_TASK DESCRIPTION:_ Once a line is found to contain "uses", copy it out of the listing.

_DATA EXTRACTS:_
┌────────

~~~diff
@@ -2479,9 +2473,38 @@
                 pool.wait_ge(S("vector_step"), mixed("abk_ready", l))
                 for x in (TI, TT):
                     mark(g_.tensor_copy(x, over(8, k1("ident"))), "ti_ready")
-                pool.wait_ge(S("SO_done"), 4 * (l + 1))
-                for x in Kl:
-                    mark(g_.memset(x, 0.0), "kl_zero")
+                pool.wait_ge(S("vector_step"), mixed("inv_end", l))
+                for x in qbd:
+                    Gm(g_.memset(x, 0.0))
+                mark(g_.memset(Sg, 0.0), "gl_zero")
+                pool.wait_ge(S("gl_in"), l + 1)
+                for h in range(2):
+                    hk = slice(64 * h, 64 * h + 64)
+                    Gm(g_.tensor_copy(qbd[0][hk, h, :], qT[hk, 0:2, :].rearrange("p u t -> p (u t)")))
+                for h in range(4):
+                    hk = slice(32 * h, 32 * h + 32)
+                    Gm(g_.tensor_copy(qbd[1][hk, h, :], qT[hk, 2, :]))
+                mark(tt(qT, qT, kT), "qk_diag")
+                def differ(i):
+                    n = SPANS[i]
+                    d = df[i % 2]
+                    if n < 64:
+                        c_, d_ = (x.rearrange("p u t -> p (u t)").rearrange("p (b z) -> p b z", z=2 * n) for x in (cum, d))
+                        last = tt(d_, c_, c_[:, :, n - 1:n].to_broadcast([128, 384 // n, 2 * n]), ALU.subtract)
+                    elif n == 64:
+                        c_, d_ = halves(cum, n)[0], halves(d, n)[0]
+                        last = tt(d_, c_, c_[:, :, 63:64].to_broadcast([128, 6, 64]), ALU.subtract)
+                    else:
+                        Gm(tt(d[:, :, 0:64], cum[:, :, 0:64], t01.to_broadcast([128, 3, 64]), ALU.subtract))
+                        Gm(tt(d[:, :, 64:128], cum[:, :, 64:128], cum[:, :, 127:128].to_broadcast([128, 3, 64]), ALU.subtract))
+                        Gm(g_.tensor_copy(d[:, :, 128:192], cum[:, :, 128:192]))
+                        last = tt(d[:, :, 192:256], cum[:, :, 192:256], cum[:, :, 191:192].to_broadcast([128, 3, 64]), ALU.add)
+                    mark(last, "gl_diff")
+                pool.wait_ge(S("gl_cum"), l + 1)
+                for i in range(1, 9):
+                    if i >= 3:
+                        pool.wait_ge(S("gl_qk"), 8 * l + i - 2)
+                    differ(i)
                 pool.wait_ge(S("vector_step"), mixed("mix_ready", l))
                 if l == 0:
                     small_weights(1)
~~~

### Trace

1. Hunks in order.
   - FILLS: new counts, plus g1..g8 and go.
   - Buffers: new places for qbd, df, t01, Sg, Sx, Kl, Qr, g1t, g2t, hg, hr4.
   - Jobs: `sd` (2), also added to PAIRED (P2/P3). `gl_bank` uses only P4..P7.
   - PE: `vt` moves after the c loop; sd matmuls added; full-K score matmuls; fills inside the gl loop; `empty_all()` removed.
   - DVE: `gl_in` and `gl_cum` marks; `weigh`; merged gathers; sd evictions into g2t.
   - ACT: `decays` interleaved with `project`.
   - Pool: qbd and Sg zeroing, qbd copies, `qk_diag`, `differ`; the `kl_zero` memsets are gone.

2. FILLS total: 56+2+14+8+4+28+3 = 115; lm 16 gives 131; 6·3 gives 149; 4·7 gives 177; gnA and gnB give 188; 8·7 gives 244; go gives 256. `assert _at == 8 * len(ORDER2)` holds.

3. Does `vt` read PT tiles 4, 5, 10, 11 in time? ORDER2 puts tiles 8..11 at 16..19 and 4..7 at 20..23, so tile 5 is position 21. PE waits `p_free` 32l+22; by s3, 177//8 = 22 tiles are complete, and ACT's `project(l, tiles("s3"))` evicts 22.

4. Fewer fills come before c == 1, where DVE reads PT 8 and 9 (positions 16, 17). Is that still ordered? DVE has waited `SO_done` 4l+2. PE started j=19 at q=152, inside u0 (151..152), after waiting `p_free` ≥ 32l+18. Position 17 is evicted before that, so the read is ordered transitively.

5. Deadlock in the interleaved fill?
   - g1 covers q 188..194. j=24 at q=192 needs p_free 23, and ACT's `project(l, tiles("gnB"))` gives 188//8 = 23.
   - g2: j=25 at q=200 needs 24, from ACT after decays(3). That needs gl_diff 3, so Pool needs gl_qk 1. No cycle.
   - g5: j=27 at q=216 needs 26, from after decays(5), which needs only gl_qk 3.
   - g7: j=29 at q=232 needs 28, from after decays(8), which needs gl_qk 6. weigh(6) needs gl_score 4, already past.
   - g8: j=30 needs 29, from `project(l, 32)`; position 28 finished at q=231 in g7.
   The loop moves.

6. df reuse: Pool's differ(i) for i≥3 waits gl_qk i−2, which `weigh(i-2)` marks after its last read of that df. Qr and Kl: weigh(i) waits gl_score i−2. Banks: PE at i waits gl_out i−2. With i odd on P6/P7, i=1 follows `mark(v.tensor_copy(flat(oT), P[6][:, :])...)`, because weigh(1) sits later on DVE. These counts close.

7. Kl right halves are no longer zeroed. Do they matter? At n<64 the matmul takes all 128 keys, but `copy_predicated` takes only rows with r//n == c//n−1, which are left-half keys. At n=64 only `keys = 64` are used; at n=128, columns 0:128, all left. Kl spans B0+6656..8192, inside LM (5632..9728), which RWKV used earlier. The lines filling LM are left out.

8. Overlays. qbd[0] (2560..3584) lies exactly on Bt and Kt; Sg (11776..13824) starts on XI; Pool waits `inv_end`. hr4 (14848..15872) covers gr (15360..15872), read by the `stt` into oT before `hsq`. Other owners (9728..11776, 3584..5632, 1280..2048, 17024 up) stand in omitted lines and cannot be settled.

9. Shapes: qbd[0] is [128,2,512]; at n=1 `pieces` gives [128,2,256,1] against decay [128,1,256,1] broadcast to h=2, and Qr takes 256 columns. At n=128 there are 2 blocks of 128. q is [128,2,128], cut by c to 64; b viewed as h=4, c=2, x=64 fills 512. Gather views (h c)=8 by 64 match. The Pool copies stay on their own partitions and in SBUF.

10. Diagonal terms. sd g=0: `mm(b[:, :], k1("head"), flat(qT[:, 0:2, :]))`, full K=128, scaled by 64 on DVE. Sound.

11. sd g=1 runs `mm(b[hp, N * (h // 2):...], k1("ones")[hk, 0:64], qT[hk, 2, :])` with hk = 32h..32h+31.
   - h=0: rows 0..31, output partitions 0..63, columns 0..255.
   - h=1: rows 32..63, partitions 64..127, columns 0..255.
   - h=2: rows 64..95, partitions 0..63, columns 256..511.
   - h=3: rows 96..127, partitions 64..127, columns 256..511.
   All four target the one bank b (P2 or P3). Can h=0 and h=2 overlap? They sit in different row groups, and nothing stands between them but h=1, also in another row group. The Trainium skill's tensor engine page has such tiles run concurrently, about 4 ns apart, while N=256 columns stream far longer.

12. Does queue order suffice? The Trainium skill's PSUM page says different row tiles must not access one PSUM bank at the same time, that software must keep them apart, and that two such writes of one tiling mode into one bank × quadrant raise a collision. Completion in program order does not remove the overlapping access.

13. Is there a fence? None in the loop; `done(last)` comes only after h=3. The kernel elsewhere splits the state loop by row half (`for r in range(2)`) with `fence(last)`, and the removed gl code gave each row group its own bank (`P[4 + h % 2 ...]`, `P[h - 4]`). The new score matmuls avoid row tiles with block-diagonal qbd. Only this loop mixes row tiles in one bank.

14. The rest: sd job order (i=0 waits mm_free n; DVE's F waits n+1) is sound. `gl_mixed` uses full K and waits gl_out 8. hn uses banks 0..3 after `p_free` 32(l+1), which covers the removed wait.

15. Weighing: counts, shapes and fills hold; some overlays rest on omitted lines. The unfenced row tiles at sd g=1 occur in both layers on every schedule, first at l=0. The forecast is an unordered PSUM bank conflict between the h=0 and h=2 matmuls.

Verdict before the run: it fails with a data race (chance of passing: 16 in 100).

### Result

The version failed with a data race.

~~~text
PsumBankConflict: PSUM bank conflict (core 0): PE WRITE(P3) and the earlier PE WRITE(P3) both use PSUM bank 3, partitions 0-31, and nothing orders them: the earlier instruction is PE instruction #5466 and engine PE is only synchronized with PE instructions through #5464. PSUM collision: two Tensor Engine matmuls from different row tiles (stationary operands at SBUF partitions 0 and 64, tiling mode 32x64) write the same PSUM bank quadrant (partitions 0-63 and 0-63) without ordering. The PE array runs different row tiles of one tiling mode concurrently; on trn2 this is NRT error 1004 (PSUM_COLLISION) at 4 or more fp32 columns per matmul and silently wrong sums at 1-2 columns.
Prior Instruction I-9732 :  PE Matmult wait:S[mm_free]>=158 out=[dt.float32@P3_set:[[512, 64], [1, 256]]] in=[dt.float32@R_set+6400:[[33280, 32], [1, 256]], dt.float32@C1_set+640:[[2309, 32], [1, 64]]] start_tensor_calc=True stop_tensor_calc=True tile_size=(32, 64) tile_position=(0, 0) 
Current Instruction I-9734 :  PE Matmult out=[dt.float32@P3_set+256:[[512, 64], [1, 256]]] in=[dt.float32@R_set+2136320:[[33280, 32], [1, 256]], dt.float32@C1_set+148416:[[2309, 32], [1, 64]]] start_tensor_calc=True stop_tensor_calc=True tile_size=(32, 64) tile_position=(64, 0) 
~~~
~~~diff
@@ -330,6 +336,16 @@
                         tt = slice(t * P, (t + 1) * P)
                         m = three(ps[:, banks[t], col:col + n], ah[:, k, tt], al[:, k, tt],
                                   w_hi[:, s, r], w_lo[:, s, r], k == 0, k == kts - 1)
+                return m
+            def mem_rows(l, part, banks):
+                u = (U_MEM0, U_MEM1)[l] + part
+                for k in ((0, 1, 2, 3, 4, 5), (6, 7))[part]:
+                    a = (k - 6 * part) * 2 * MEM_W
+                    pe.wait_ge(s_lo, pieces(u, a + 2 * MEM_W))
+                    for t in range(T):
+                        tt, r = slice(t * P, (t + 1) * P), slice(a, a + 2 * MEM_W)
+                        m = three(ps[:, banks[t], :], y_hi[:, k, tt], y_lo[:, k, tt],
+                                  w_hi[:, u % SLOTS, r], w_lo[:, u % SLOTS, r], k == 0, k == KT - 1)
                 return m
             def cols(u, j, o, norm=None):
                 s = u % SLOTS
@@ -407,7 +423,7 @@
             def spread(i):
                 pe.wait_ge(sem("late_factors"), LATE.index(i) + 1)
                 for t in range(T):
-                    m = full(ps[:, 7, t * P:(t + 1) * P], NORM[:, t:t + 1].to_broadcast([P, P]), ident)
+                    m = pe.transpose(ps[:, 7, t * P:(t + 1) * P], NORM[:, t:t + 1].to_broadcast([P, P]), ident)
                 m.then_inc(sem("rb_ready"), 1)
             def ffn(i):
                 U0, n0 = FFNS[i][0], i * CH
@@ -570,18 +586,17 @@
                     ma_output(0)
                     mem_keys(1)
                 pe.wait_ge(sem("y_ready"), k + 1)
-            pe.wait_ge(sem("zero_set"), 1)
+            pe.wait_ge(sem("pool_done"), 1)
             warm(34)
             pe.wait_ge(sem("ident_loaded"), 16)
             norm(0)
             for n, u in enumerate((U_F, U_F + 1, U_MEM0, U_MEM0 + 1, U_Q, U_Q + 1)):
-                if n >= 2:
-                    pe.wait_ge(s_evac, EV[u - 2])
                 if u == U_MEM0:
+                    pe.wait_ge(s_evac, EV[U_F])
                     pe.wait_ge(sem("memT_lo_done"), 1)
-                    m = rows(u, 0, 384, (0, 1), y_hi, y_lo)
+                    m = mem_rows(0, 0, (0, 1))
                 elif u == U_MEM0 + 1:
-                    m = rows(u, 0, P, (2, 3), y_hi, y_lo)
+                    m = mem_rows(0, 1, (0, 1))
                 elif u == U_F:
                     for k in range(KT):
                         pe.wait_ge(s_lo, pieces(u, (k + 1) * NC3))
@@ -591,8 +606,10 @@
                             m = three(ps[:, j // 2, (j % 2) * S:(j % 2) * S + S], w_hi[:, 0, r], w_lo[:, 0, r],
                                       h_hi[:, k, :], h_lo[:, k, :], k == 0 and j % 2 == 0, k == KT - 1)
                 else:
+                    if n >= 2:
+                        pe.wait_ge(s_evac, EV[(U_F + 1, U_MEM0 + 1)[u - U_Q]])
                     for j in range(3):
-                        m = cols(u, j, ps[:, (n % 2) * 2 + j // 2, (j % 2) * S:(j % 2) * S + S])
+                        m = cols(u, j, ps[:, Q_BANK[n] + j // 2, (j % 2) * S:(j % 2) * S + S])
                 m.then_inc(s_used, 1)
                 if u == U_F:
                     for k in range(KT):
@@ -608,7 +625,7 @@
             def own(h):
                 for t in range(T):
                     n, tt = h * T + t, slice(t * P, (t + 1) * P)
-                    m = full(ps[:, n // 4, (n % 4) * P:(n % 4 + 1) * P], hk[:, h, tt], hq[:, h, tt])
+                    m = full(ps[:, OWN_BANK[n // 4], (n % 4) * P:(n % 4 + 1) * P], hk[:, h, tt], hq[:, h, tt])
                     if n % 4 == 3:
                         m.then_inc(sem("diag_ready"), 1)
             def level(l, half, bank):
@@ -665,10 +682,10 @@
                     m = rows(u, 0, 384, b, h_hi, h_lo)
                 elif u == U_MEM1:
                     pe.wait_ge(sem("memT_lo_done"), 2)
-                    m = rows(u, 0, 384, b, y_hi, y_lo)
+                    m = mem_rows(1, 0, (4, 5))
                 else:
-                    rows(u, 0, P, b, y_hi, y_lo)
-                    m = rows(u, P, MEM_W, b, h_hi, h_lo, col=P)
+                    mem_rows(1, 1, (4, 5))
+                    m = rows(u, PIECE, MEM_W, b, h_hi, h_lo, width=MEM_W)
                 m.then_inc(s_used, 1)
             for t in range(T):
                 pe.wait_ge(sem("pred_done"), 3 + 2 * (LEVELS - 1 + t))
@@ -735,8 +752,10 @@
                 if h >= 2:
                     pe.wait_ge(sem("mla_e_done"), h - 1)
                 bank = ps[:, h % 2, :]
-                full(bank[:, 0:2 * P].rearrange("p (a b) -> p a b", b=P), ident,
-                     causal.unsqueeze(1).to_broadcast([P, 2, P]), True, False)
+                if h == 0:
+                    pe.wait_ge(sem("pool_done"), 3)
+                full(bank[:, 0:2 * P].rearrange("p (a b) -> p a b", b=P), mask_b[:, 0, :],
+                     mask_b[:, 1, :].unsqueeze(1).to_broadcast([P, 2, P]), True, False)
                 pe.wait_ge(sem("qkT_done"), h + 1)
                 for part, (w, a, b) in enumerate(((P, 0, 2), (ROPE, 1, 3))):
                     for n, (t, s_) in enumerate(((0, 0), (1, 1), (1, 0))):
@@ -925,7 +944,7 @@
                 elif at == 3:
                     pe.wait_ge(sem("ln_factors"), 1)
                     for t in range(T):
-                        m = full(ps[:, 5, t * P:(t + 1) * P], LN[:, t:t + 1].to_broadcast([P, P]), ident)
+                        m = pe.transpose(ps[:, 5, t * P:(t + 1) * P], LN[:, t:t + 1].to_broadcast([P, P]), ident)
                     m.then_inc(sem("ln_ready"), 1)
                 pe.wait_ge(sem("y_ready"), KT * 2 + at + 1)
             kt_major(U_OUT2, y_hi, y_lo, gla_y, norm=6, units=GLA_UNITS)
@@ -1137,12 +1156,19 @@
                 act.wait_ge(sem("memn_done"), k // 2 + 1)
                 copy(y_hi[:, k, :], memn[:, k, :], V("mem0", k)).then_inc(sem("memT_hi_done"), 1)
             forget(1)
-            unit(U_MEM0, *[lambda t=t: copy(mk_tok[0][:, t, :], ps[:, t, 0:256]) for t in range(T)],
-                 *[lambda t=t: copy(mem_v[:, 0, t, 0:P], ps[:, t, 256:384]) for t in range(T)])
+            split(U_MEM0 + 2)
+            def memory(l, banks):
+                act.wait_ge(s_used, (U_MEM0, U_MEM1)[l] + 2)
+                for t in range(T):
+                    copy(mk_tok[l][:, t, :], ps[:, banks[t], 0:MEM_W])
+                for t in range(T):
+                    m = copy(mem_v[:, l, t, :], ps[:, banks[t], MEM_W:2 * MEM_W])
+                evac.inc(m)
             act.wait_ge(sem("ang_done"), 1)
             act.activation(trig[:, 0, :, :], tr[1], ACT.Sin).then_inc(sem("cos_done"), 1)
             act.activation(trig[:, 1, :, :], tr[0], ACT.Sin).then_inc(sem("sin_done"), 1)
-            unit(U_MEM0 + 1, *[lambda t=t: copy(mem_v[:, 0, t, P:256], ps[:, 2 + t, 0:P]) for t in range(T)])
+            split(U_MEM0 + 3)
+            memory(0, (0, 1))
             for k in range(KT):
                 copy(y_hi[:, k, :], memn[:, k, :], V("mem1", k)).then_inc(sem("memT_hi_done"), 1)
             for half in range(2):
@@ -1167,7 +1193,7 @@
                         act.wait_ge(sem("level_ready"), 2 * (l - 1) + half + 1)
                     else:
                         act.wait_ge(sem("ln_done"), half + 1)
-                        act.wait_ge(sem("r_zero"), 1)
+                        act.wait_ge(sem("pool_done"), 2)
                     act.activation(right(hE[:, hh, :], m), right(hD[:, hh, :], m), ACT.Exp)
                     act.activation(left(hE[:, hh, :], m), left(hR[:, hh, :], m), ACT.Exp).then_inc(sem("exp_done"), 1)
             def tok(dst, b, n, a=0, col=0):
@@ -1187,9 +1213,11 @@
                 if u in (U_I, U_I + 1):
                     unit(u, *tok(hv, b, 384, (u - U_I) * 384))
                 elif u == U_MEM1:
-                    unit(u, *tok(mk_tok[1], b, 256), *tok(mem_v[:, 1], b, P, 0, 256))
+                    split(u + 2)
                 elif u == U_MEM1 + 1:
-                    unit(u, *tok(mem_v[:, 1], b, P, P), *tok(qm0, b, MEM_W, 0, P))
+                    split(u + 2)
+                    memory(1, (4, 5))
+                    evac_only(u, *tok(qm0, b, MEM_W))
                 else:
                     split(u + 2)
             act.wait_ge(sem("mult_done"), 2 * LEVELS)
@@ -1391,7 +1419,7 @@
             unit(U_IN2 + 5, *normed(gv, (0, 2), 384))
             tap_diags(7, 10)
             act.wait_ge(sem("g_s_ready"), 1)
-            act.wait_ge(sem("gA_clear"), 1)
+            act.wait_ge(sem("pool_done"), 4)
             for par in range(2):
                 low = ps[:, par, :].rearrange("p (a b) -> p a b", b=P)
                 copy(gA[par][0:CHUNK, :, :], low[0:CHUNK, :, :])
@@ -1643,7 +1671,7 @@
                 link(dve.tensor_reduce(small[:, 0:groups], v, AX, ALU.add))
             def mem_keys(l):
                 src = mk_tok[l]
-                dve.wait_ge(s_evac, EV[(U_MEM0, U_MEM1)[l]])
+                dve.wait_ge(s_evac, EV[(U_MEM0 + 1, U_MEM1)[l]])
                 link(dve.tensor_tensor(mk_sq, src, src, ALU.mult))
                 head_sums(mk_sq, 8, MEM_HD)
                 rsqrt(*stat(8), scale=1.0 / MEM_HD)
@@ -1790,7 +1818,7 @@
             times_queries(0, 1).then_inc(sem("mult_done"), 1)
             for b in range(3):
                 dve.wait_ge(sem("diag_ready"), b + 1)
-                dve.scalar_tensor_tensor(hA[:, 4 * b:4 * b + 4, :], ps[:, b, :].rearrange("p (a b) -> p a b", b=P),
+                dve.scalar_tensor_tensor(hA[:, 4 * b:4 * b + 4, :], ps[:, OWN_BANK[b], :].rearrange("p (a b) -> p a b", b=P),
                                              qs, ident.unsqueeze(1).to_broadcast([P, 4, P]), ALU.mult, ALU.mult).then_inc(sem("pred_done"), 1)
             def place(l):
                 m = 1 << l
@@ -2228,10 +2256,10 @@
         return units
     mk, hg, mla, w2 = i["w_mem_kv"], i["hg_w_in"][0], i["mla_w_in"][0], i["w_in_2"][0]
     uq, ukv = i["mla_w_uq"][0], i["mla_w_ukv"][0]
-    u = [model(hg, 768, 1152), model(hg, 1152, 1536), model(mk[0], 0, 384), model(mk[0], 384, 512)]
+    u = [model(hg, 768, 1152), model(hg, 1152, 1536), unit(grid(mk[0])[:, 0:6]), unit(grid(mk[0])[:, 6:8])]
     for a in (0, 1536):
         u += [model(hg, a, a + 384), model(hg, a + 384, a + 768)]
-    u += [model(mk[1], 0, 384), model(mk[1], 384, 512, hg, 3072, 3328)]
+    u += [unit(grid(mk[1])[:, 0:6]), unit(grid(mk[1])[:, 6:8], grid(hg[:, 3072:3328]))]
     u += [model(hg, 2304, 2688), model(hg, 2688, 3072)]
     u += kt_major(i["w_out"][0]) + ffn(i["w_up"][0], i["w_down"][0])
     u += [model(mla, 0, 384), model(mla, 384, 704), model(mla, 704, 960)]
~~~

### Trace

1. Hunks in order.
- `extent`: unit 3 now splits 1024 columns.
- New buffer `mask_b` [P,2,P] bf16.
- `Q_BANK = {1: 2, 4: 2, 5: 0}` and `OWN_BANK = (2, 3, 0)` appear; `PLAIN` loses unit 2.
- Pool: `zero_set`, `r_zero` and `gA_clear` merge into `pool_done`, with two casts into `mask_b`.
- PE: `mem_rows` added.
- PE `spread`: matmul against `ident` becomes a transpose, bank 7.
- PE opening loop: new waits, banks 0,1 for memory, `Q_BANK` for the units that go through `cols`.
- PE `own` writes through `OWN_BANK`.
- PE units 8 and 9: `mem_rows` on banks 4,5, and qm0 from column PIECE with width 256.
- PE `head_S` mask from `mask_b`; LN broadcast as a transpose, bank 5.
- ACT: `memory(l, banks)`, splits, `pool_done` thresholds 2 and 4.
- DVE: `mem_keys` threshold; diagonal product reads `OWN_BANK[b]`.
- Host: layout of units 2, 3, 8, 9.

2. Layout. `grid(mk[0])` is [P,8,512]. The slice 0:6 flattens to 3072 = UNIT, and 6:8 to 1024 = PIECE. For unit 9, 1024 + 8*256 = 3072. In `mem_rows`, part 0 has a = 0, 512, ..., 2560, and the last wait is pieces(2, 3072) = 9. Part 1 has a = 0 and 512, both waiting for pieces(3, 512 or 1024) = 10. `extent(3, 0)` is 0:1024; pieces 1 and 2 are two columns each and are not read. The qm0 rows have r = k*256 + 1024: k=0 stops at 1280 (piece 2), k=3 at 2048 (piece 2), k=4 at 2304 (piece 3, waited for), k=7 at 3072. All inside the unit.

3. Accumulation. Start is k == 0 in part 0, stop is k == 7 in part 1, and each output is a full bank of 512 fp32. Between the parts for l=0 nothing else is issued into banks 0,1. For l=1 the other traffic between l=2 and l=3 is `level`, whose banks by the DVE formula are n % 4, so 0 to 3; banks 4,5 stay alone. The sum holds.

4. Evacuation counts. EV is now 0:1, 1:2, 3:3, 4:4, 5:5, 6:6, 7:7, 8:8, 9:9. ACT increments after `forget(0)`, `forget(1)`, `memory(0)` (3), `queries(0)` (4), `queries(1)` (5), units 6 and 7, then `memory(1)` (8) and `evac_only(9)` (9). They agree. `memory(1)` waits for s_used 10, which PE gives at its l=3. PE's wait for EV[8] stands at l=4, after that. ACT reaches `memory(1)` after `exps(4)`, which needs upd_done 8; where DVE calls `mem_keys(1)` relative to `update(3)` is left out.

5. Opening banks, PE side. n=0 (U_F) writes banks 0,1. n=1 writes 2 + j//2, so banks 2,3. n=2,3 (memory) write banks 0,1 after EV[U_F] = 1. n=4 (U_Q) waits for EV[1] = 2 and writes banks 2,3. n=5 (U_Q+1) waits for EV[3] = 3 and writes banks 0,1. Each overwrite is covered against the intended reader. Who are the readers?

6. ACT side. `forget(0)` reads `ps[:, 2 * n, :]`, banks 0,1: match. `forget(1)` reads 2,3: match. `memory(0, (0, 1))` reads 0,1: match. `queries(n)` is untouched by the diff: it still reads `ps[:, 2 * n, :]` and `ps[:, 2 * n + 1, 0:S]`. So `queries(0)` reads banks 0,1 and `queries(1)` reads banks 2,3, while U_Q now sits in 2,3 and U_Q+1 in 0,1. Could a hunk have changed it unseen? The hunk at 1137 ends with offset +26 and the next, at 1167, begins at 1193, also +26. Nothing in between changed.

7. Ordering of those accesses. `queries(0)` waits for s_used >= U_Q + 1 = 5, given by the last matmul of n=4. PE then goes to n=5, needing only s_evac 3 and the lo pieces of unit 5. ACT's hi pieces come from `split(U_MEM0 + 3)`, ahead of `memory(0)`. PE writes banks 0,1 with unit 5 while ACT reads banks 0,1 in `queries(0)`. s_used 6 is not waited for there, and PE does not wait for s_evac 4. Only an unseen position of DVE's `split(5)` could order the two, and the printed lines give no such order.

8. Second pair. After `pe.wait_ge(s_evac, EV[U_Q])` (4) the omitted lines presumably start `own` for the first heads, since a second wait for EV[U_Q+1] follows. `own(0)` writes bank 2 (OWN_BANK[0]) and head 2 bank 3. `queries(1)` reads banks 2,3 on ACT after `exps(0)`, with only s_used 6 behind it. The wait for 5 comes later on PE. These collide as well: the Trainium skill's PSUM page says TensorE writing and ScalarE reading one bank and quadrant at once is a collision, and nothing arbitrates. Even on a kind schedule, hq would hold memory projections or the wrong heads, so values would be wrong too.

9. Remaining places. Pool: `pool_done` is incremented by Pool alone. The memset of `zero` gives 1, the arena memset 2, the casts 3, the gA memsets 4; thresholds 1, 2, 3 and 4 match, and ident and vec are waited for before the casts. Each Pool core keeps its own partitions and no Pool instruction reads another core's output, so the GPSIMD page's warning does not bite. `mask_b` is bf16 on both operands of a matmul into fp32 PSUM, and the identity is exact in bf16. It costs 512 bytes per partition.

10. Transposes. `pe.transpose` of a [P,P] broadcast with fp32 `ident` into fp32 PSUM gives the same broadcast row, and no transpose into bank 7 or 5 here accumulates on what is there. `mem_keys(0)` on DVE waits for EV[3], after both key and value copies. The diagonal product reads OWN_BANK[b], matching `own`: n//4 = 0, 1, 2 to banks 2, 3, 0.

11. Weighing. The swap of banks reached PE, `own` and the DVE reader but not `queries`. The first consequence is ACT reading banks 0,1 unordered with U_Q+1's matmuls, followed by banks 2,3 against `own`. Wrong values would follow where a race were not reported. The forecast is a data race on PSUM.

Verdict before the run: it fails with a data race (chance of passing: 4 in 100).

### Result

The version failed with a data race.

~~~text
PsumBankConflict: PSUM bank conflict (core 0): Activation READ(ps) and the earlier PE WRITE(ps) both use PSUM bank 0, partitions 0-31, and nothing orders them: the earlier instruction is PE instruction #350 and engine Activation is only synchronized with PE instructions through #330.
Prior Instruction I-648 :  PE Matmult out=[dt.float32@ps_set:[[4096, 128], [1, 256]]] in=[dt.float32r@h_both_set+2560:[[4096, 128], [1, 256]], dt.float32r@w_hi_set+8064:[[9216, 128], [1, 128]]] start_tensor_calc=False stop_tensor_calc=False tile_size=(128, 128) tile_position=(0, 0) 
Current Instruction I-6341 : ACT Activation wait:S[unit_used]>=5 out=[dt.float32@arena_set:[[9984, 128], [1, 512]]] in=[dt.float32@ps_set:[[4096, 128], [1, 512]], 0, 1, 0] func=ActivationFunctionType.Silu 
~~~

└────────

_ANSWER SECTION:_
   - Jobs: `sd` (2), also added to PAIRED (P2/P3). `gl_bank` uses only P4..P7.
14. The rest: sd job order (i=0 waits mm_free n; DVE's F waits n+1) is sound. `gl_mixed` uses full K and waits gl_out 8. hn uses banks 0..3 after `p_free` 32(l+1), which covers the removed wait.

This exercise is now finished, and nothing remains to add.